▶ **DATA PROVIDED**
****************************************

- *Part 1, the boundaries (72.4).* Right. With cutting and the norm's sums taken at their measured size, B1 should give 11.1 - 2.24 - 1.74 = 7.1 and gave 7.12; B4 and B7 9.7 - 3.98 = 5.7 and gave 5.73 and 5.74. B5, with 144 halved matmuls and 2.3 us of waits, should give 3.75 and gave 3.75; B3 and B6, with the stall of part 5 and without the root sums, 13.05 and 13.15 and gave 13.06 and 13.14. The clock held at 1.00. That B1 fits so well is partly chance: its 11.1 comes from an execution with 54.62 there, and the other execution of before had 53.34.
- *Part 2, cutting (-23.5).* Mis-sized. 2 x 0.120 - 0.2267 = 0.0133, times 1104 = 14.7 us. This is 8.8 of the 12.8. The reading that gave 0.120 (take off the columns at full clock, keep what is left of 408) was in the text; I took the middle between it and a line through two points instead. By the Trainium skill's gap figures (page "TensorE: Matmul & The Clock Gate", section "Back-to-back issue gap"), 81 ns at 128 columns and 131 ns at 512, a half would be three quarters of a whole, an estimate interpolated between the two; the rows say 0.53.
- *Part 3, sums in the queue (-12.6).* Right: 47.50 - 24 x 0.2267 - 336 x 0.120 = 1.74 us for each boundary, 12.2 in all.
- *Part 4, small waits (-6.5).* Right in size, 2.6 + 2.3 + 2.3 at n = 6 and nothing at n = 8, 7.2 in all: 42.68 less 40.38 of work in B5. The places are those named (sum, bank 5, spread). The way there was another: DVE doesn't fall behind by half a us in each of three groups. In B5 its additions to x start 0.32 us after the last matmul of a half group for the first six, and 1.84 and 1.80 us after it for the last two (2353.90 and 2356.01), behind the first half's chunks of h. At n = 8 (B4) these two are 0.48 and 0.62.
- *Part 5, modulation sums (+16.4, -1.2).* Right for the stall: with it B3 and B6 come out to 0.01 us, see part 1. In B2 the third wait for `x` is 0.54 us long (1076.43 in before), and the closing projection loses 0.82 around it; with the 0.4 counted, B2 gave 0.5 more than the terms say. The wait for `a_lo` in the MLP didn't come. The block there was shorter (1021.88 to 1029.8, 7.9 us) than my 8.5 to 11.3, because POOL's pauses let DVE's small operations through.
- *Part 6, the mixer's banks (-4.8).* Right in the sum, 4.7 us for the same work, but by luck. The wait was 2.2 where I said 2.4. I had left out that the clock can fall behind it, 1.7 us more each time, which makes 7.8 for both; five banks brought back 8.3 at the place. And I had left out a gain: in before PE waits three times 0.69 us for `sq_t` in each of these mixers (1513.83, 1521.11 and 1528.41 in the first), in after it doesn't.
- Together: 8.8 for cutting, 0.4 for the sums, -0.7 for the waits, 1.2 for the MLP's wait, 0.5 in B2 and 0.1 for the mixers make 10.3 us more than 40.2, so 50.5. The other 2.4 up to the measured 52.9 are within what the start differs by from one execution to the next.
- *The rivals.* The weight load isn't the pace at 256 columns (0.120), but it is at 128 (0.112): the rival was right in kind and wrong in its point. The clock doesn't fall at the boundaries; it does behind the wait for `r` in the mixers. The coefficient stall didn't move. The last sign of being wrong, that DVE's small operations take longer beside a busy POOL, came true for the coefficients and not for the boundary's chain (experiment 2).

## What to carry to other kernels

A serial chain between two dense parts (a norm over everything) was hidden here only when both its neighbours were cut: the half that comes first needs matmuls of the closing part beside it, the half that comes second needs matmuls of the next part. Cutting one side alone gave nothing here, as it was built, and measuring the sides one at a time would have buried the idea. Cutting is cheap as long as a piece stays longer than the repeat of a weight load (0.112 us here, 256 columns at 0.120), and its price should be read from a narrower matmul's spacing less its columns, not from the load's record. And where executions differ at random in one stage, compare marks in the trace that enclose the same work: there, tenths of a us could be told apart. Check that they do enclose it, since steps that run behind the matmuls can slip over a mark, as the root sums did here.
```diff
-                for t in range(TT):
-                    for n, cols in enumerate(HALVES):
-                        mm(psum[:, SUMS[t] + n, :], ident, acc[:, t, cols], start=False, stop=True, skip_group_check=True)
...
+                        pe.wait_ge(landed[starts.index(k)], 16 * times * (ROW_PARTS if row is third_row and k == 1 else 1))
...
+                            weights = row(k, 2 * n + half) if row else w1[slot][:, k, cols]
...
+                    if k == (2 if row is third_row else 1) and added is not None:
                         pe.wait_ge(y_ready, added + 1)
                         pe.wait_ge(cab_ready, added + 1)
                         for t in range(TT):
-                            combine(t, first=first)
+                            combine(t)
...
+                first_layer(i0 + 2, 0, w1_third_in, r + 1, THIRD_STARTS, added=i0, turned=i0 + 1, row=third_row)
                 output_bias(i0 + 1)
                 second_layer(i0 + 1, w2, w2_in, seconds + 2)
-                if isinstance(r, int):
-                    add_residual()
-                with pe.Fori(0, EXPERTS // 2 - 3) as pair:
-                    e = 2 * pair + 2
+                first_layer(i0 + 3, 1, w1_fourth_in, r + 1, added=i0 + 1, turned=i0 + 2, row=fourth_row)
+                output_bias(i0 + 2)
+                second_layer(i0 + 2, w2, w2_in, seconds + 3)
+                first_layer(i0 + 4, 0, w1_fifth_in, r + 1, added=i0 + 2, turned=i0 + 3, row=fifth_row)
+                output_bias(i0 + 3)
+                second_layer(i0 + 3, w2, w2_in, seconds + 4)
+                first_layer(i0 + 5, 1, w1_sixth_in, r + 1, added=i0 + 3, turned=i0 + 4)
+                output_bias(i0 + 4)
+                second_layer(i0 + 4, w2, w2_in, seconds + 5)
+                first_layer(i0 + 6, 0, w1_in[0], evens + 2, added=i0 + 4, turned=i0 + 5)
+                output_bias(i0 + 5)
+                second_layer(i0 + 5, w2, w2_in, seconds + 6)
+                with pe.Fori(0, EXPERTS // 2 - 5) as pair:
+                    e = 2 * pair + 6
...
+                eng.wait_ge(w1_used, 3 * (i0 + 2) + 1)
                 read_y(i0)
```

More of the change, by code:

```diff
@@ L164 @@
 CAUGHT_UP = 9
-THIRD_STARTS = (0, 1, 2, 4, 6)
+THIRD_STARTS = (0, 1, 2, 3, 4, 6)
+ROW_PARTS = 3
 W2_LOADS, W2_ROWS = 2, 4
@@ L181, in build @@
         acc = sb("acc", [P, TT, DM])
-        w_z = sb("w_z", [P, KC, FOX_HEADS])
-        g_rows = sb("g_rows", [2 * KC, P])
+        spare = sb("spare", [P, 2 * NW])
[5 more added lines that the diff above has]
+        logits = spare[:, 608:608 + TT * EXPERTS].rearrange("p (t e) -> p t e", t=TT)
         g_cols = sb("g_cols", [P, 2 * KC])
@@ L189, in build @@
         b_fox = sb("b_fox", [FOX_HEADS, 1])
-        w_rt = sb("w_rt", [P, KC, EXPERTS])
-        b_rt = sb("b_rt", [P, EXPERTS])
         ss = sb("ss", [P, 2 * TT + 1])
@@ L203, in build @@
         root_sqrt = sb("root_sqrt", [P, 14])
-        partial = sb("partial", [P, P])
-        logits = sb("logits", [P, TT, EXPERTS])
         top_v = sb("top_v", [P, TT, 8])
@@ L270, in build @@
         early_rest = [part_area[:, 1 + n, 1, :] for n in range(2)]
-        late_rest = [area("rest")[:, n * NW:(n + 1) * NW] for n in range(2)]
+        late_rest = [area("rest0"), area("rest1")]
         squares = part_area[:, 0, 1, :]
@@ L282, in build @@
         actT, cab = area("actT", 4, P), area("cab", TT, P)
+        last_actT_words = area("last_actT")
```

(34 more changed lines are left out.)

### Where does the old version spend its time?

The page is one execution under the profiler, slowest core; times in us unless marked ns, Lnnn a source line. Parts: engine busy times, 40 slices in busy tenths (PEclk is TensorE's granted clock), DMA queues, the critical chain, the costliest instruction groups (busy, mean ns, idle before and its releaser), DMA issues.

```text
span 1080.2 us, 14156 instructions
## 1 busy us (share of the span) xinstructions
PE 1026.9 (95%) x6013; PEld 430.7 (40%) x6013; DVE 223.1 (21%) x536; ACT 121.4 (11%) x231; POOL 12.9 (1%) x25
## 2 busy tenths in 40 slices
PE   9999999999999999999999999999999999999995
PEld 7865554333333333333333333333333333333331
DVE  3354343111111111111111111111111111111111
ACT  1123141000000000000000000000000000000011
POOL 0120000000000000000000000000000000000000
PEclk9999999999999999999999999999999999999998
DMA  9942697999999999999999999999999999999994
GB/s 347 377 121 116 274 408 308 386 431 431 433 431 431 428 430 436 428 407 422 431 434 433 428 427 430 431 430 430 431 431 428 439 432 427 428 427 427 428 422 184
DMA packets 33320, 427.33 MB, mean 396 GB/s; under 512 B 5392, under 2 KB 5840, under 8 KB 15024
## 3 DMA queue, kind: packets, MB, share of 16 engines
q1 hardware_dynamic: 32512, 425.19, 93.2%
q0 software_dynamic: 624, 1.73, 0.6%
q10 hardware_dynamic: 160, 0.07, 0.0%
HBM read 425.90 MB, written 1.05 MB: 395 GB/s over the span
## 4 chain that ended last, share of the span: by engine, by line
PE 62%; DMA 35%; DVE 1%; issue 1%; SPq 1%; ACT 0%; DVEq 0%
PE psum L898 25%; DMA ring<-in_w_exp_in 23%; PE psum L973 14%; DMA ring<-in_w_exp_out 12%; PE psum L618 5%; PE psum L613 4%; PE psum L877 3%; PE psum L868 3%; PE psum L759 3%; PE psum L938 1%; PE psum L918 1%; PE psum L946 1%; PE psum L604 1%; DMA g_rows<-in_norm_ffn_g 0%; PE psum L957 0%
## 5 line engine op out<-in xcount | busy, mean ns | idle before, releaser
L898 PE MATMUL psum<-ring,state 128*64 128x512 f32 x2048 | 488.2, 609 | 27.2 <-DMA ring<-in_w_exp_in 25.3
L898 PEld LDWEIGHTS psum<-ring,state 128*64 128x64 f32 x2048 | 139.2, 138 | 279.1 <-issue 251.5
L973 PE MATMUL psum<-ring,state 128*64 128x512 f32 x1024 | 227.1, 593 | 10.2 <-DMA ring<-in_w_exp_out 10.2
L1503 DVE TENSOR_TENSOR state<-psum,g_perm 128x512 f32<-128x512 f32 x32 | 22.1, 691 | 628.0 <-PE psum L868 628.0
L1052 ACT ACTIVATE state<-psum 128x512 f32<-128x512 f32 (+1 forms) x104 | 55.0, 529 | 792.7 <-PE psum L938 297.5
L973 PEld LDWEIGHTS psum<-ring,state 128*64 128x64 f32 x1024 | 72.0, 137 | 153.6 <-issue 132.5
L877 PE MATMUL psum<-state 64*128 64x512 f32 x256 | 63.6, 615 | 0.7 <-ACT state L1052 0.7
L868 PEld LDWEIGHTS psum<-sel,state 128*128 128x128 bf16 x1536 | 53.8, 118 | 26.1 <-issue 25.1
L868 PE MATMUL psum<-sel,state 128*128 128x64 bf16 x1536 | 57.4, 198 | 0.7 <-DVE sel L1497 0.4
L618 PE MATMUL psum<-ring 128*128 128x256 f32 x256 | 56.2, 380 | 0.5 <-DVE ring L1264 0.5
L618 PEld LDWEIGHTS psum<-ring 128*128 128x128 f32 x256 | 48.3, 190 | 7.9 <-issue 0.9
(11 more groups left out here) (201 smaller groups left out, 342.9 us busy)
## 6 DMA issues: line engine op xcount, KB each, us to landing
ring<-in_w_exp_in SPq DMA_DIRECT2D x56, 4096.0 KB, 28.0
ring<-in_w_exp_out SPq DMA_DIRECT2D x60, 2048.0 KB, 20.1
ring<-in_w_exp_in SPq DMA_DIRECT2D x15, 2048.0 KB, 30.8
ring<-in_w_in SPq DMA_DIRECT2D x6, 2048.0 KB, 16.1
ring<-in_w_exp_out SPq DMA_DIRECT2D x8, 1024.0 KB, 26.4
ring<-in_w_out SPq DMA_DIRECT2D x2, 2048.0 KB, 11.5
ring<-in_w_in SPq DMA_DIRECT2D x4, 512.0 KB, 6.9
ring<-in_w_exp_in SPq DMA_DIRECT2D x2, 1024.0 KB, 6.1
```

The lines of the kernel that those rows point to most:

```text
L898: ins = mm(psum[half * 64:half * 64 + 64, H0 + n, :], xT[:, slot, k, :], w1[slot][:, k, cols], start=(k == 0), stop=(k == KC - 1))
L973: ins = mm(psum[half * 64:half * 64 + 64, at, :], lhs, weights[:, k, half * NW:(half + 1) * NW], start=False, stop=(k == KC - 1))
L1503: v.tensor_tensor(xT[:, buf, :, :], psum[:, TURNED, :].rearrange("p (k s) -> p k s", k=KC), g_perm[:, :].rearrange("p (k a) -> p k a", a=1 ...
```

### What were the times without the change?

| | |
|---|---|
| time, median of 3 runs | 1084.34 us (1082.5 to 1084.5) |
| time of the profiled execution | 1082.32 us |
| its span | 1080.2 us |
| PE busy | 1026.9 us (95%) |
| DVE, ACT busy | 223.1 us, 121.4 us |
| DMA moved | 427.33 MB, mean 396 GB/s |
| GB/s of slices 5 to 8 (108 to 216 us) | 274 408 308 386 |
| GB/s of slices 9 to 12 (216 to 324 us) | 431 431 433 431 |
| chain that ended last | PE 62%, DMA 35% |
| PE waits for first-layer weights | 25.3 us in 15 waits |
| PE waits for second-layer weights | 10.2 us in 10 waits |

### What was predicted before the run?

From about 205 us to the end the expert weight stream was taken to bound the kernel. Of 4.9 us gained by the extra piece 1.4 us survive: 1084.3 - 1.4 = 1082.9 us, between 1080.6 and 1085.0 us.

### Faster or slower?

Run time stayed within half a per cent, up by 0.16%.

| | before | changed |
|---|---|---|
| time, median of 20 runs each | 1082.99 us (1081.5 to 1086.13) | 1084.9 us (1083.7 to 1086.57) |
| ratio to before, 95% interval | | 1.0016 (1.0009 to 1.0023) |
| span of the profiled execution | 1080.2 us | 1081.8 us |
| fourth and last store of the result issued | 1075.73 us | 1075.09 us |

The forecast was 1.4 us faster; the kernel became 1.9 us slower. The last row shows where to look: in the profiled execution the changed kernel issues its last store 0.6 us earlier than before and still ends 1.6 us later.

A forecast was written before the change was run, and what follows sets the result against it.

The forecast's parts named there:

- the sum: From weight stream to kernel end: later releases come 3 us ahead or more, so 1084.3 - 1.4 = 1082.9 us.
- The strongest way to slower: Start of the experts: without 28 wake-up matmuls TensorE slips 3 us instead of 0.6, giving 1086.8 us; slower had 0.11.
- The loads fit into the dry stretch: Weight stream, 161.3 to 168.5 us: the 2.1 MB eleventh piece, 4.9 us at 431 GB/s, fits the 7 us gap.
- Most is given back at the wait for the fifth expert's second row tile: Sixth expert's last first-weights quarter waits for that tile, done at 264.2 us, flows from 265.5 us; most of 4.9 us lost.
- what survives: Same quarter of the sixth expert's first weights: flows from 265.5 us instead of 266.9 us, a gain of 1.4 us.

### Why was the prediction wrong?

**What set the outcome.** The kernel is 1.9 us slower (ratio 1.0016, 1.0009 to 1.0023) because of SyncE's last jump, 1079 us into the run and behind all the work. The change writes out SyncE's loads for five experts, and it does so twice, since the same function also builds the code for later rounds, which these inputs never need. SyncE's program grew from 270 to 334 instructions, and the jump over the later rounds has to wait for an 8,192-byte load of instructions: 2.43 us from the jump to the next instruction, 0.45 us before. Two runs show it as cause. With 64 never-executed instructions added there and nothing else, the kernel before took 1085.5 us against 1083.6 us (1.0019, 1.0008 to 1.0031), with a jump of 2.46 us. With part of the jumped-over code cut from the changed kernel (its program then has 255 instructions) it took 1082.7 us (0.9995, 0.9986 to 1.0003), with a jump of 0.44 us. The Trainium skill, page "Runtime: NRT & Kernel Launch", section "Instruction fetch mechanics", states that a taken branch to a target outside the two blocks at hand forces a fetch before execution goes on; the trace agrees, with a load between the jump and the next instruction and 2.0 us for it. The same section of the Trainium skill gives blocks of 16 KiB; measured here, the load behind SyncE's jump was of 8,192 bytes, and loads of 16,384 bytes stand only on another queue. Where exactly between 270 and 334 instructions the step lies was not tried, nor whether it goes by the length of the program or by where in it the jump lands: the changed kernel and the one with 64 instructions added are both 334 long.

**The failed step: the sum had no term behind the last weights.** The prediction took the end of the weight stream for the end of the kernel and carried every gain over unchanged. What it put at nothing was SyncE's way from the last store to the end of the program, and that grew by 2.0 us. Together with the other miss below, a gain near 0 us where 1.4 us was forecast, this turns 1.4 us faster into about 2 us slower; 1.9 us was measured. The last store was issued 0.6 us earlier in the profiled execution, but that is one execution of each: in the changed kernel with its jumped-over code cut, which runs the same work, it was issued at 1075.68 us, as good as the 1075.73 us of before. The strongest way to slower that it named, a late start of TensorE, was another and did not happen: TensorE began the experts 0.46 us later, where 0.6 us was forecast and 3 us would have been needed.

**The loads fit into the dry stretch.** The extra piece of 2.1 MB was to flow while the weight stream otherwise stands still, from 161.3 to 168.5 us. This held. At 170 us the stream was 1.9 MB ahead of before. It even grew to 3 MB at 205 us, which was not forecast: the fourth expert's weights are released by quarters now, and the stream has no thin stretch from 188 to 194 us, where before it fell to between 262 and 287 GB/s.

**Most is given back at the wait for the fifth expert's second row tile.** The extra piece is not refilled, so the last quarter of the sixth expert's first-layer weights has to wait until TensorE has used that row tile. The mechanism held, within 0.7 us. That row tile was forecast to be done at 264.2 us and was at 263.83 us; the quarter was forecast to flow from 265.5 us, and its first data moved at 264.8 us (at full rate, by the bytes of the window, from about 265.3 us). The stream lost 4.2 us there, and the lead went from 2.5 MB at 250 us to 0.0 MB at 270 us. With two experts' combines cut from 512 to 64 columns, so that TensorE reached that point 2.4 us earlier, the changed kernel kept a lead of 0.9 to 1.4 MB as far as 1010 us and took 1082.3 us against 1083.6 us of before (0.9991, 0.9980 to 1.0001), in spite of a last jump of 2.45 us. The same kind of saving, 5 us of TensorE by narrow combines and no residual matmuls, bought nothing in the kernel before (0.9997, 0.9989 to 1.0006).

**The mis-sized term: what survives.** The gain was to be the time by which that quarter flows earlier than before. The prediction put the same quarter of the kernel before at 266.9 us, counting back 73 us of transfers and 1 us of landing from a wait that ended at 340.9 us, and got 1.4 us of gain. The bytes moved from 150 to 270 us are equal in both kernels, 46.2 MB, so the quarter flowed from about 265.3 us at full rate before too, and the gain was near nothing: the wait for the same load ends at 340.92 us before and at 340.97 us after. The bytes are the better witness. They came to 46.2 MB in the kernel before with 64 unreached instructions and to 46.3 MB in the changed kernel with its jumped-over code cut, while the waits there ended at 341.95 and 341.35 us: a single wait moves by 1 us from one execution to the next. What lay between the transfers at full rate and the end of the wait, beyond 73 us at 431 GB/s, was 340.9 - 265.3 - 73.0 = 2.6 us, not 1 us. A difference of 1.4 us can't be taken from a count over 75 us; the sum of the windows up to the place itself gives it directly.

****************************************

Filter the records above for lines with "spare".

+        spare = sb("spare", [P, 2 * NW])
+        logits = spare[:, 608:608 + TT * EXPERTS].rearrange("p (t e) -> p t e", t=TT)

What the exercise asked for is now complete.